■ **WHAT NEEDS TO BE DONE**: Scan each line of the records for the word "gain" and extract the ones that have it.
----------
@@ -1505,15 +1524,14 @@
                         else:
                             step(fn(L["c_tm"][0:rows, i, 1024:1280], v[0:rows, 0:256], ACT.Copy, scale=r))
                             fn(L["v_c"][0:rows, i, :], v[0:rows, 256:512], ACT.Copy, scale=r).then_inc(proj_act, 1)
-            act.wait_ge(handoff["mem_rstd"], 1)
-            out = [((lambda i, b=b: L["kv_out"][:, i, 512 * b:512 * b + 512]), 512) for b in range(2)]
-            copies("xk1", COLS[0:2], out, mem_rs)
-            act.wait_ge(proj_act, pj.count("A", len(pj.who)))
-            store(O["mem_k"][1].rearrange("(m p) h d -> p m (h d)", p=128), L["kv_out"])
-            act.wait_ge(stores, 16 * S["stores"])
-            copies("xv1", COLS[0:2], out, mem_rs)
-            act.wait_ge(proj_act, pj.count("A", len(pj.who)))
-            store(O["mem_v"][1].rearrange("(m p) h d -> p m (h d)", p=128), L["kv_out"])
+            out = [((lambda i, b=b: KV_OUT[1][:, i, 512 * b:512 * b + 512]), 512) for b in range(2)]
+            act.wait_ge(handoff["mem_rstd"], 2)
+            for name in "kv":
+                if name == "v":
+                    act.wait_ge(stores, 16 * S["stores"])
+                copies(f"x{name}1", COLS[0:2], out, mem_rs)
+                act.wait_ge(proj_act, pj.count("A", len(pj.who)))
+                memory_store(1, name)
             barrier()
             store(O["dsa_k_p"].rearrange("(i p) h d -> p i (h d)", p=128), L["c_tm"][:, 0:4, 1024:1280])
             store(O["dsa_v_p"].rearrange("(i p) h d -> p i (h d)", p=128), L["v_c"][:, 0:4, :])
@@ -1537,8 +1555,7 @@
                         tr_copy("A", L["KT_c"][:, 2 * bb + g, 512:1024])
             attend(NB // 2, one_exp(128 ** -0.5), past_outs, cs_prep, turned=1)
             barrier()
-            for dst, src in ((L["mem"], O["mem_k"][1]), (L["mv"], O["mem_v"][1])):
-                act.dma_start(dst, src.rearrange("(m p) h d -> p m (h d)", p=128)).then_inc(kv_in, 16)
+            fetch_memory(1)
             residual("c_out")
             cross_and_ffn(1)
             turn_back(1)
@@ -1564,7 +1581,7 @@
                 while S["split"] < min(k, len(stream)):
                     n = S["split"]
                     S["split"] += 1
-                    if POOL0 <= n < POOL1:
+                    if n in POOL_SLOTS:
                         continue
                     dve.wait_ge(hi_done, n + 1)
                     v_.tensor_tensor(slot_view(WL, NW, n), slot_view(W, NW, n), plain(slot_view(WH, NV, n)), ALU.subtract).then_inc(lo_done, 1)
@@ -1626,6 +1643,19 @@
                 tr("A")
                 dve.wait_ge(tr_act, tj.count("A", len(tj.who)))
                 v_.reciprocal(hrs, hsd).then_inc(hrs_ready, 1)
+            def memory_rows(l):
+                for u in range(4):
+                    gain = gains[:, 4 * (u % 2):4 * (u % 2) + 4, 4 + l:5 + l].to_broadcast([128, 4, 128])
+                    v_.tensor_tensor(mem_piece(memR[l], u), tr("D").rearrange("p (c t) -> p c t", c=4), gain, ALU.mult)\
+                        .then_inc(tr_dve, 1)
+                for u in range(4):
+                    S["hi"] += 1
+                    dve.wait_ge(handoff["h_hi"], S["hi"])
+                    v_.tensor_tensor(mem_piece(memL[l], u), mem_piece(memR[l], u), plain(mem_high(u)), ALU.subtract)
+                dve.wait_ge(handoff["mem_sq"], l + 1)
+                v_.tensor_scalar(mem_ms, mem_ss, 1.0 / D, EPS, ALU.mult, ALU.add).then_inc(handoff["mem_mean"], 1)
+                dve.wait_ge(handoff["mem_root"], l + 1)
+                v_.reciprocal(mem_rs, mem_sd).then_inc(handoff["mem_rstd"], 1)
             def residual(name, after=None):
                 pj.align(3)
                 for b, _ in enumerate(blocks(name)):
----------
■ **OUTPUT FOR THIS TASK**:
+                    gain = gains[:, 4 * (u % 2):4 * (u % 2) + 4, 4 + l:5 + l].to_broadcast([128, 4, 128])
+                    v_.tensor_tensor(mem_piece(memR[l], u), tr("D").rearrange("p (c t) -> p c t", c=4), gain, ALU.mult)\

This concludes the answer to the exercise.